▸ **What is needed**: Find the line with "is 456 wide." and the line with "gets its own" in the entries below; output exactly those two lines, every line between them, and no others.

[Opening Listed entries section]

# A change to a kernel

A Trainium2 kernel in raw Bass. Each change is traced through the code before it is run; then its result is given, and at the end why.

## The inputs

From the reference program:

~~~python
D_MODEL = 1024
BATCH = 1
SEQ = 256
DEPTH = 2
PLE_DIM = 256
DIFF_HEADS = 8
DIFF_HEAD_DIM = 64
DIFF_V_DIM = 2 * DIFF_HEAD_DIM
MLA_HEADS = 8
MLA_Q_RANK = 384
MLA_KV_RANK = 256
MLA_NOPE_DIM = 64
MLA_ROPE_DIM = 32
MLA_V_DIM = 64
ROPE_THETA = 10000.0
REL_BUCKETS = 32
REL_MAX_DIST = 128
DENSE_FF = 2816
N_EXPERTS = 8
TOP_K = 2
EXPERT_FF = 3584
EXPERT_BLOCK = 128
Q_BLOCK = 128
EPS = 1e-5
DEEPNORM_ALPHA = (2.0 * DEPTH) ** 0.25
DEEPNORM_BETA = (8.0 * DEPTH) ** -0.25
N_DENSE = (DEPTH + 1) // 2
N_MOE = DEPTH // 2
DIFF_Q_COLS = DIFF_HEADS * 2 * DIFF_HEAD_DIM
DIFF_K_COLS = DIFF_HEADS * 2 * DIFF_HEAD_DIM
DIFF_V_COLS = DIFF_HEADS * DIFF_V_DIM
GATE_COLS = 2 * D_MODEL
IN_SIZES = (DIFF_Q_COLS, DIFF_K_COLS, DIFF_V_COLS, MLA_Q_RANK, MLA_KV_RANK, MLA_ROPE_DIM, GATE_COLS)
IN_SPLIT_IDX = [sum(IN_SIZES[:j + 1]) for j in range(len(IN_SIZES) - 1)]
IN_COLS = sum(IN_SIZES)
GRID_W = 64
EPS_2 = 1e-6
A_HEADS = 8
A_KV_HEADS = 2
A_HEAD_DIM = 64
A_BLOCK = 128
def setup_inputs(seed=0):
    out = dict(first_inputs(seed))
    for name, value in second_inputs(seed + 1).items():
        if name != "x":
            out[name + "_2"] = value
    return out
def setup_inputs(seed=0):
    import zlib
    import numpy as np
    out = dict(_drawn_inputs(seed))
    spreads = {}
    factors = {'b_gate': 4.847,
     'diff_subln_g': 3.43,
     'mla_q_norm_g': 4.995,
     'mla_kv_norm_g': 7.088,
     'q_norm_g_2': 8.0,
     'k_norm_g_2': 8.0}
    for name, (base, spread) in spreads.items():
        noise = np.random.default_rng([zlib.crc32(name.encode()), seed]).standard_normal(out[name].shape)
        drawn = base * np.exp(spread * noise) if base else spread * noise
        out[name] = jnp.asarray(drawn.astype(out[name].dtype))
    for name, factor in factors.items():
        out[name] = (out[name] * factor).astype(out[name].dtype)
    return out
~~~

[Closing Listed entries section]
[Opening Listed entries section]

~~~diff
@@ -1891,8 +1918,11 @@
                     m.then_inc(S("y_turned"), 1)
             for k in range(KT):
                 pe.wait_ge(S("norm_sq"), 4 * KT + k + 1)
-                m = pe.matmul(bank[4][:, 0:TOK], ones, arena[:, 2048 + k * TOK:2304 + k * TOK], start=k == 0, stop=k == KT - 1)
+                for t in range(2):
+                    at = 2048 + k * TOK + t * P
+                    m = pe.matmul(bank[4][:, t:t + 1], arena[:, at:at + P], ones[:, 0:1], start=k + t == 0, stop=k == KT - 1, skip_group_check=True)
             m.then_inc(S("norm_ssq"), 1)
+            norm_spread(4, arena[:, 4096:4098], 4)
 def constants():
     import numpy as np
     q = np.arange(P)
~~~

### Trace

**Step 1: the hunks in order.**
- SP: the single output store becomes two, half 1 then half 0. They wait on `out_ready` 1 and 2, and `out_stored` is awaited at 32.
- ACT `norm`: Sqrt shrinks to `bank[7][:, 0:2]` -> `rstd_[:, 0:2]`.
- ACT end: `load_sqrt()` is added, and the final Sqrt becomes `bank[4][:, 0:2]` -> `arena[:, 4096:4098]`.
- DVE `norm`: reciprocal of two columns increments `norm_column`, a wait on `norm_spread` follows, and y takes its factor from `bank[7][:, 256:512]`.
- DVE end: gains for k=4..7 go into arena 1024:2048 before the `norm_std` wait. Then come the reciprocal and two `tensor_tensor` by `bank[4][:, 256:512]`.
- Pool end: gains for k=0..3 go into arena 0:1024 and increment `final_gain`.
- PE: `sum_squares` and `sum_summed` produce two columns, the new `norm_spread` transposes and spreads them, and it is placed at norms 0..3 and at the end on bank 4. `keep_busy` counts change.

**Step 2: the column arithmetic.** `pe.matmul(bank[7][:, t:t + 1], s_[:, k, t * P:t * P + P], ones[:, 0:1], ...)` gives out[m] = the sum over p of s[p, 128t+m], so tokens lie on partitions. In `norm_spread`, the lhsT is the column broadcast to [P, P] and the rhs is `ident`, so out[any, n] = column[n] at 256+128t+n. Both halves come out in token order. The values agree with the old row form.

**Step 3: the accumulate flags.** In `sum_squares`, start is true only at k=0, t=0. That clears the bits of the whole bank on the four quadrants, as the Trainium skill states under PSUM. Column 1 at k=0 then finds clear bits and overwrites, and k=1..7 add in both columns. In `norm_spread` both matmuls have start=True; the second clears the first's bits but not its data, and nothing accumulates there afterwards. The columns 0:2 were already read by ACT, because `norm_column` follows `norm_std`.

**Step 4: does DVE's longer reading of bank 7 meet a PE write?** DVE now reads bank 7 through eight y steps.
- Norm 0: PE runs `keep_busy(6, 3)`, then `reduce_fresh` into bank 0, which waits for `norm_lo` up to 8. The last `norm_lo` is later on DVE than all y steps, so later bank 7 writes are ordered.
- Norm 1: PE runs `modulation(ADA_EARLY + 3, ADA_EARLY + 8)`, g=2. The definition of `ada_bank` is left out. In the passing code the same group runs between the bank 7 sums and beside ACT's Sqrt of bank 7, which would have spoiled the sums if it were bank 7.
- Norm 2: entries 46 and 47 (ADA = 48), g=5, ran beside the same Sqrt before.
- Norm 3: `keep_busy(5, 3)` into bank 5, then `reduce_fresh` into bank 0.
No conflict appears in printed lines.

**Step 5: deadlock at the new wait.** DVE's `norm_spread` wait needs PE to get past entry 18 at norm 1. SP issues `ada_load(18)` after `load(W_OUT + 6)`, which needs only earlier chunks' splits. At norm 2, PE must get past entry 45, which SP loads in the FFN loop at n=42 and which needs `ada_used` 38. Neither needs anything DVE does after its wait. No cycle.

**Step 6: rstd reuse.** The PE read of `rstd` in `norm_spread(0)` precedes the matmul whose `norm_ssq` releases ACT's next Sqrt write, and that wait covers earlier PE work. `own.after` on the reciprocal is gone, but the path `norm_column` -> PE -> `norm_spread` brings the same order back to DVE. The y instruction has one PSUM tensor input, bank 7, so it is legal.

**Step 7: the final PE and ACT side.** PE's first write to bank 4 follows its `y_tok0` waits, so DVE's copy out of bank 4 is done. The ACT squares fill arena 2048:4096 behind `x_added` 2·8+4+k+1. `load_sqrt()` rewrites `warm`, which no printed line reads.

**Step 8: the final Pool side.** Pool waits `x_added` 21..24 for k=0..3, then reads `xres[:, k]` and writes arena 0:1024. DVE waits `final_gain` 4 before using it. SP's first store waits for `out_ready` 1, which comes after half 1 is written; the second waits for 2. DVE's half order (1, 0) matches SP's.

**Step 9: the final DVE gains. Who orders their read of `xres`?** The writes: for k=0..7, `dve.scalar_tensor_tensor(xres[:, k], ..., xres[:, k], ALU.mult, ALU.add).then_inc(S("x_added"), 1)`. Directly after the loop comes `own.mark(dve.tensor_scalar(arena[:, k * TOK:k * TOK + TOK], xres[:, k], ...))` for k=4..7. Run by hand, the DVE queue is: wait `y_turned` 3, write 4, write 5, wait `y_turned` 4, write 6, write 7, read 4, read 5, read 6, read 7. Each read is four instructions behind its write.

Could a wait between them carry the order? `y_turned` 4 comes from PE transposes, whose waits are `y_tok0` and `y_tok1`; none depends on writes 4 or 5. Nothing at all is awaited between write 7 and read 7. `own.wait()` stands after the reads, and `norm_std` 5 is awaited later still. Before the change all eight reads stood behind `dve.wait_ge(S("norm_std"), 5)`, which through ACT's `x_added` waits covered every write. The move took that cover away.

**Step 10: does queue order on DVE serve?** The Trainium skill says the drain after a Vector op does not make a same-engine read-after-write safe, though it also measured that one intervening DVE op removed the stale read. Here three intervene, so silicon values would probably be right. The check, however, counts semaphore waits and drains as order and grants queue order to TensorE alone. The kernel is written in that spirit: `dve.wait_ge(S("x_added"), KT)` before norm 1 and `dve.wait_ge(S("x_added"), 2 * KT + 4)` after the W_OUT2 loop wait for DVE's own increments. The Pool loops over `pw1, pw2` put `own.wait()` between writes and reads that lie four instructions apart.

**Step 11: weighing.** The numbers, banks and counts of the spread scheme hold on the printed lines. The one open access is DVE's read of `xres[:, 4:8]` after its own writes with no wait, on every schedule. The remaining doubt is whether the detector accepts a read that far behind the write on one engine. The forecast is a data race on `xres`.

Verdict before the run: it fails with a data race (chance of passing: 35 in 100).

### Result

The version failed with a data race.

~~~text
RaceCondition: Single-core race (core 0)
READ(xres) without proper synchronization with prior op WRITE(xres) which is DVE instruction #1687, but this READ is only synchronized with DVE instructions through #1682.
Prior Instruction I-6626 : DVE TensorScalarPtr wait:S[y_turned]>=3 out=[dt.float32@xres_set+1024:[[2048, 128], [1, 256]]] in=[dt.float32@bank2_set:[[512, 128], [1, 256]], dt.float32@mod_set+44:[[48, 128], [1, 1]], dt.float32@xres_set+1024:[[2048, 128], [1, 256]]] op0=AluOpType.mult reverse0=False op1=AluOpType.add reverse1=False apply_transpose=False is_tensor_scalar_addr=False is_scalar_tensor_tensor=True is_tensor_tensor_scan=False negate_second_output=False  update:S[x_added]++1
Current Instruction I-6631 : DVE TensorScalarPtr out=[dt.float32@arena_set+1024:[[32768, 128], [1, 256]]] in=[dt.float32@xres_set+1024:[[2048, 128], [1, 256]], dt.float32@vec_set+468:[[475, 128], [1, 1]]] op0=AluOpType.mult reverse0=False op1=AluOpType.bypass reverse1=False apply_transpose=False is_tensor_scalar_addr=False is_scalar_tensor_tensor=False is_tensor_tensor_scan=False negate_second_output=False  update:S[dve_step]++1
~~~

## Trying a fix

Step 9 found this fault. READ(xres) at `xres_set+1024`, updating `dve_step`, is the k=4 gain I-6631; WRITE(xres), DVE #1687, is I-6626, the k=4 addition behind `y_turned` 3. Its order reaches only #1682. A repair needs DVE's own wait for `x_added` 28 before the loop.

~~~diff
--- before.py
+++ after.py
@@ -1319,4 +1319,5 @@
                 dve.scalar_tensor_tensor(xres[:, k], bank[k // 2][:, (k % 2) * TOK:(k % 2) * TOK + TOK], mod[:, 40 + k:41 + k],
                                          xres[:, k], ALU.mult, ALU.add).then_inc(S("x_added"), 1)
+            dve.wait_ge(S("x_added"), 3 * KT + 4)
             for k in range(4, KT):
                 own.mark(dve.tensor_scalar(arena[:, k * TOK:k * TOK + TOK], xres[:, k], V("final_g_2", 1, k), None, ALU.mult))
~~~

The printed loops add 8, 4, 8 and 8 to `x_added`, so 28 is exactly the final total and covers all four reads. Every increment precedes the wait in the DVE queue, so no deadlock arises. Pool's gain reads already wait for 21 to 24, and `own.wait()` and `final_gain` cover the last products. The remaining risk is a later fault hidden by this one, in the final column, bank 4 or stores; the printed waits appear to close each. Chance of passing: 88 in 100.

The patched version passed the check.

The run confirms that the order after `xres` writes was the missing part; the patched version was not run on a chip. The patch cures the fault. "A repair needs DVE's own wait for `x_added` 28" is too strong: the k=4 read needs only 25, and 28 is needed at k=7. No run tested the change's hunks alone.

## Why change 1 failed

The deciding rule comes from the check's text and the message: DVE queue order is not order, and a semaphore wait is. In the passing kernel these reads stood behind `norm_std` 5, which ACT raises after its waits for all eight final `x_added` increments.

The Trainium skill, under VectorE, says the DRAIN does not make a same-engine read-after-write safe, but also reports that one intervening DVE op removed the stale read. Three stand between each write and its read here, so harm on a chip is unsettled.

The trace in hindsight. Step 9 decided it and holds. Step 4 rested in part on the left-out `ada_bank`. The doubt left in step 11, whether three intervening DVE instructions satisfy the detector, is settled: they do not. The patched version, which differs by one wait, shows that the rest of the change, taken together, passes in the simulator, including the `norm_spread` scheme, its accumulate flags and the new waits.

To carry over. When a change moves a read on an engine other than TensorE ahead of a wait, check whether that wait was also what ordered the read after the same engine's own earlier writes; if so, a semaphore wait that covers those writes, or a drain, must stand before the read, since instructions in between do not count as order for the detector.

[Closing Listed entries section]
[Opening Listed entries section]

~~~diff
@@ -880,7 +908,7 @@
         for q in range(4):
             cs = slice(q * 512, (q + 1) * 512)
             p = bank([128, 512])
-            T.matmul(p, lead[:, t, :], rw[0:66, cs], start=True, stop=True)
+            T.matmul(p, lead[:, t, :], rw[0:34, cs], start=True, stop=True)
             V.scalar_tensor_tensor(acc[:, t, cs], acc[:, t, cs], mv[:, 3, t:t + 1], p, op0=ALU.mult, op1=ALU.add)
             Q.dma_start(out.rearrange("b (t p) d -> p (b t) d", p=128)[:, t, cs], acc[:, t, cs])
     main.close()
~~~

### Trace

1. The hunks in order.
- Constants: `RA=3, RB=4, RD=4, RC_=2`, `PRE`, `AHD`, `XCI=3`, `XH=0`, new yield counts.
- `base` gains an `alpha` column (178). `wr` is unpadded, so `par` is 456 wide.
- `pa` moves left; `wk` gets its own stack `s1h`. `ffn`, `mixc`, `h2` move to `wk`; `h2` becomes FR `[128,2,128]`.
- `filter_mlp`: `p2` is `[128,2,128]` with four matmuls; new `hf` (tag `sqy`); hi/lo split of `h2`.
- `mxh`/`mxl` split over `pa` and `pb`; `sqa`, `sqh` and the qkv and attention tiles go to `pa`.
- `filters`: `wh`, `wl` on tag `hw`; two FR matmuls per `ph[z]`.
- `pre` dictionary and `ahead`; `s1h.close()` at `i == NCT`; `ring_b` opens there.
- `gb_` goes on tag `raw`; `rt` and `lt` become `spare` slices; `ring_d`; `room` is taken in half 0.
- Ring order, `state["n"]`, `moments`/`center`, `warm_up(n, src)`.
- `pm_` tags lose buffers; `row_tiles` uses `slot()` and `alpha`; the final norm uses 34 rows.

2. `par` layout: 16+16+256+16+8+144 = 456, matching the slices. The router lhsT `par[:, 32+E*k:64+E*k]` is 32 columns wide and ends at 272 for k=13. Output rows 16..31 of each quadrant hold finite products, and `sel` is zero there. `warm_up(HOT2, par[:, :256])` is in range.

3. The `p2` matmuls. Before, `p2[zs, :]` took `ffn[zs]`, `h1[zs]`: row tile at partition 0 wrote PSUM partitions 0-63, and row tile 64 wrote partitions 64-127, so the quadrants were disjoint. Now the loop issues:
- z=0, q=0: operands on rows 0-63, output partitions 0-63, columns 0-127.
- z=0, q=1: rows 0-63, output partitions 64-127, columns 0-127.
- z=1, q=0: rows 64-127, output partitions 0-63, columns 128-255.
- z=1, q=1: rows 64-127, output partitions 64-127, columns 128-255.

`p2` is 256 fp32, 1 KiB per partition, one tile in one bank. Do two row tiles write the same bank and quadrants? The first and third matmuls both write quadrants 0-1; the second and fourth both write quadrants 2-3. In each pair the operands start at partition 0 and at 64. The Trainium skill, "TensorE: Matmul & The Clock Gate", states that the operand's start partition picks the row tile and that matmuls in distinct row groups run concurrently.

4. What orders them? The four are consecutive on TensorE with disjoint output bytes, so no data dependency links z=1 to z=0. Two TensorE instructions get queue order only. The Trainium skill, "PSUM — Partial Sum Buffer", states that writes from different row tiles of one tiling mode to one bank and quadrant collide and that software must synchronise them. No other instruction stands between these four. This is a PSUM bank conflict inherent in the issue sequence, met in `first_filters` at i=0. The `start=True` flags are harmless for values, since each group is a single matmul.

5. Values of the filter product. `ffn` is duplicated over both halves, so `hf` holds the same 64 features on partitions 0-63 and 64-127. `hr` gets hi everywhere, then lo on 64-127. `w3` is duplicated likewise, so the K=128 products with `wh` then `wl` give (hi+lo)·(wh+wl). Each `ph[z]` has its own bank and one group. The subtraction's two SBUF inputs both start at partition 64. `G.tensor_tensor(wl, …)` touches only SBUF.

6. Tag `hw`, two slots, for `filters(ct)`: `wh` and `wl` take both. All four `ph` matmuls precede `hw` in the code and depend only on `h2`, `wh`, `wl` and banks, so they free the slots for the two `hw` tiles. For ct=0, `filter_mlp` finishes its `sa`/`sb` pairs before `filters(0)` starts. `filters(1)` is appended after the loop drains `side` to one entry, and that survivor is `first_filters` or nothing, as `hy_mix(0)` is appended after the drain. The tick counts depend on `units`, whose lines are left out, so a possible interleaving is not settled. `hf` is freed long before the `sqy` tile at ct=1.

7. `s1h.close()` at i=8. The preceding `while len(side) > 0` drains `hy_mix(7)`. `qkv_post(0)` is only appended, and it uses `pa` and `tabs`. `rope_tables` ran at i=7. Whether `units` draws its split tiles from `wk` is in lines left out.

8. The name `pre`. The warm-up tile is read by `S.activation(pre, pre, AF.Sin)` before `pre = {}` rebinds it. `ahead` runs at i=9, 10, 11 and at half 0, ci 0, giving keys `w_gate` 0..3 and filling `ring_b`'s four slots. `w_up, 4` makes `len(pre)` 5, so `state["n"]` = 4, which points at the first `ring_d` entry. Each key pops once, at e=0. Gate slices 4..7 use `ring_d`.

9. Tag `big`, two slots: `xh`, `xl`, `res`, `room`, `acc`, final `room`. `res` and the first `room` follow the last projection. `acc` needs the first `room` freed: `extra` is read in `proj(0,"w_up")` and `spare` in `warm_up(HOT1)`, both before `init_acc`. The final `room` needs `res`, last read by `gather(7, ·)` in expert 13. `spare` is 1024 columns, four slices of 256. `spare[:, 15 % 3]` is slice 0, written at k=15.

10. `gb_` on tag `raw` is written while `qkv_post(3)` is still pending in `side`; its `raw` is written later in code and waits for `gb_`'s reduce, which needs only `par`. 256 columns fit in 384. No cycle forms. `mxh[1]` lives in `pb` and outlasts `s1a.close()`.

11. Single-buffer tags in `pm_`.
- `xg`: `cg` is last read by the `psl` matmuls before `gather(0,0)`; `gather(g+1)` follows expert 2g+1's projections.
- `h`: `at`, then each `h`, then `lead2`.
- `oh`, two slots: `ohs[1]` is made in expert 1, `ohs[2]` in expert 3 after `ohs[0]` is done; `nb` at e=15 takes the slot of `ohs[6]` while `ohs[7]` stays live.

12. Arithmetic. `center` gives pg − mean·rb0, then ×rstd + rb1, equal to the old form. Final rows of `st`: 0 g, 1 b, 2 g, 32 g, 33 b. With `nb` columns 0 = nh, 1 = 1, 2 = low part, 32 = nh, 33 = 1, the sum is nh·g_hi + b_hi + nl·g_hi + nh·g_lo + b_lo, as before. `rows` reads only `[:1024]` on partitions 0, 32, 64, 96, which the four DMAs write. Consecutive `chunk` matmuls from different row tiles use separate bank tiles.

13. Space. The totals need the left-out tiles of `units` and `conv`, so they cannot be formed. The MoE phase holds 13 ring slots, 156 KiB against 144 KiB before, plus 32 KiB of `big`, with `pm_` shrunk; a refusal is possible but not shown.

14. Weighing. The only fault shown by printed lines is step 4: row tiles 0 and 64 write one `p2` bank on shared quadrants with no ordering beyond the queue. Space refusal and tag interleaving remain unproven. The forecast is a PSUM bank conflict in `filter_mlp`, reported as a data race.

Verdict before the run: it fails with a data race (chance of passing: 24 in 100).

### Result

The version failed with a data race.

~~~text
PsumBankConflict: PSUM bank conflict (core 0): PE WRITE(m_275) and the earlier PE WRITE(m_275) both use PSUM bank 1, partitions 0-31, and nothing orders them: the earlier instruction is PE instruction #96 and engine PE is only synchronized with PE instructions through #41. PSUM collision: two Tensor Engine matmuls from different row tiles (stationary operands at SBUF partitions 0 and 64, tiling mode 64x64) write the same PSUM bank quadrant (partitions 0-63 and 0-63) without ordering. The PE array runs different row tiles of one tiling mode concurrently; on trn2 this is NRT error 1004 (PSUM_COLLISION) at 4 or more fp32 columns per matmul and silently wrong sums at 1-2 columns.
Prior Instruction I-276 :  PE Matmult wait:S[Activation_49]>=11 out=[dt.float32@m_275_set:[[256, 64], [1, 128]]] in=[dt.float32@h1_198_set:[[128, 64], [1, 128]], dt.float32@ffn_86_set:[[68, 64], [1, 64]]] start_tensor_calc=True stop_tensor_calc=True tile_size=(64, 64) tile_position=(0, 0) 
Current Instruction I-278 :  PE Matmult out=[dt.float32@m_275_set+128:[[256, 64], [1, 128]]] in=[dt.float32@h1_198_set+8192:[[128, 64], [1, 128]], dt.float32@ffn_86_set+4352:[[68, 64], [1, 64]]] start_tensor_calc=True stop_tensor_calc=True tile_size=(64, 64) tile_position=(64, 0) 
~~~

[Closing Listed entries section]

▸ **Response**:
- `base` gains an `alpha` column (178). `wr` is unpadded, so `par` is 456 wide.
- `pa` moves left; `wk` gets its own stack `s1h`. `ffn`, `mixc`, `h2` move to `wk`; `h2` becomes FR `[128,2,128]`.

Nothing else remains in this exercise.